▶ What to produce
Check every line below for the word "dict" and copy the ones that have it.

▶ Listed entries
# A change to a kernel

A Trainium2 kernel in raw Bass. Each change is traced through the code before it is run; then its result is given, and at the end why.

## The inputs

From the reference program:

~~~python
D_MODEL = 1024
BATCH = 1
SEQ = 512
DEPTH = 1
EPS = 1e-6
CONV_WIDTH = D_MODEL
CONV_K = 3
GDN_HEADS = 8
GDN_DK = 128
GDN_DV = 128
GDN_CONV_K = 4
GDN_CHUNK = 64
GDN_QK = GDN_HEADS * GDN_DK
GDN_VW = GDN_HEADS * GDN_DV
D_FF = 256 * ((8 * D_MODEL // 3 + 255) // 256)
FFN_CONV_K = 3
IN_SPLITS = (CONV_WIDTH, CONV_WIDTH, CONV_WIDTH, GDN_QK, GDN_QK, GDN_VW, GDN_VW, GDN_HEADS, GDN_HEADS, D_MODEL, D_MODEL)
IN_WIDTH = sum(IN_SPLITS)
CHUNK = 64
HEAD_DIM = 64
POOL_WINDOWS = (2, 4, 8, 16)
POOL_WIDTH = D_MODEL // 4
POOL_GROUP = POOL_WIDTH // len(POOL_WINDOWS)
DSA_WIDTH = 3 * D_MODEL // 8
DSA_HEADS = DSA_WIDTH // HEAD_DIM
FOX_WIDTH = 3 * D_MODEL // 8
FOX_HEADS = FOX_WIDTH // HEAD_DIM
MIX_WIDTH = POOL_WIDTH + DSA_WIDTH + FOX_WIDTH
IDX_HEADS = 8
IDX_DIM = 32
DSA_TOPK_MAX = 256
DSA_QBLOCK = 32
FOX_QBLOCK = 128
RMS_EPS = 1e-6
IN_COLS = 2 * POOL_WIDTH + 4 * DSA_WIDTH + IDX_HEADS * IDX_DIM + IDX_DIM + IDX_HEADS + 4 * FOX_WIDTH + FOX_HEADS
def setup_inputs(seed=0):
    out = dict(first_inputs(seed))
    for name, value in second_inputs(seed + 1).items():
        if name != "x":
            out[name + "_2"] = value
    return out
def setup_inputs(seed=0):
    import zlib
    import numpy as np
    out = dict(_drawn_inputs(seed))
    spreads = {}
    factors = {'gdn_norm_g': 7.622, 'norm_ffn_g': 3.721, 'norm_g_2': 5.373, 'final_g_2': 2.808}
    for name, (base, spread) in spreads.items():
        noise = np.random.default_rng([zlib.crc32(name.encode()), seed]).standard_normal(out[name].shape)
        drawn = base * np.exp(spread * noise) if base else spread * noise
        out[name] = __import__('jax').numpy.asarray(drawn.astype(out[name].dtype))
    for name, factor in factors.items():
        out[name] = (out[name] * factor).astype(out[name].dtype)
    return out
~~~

▶ Reply to the task
    out = dict(first_inputs(seed))
    out = dict(_drawn_inputs(seed))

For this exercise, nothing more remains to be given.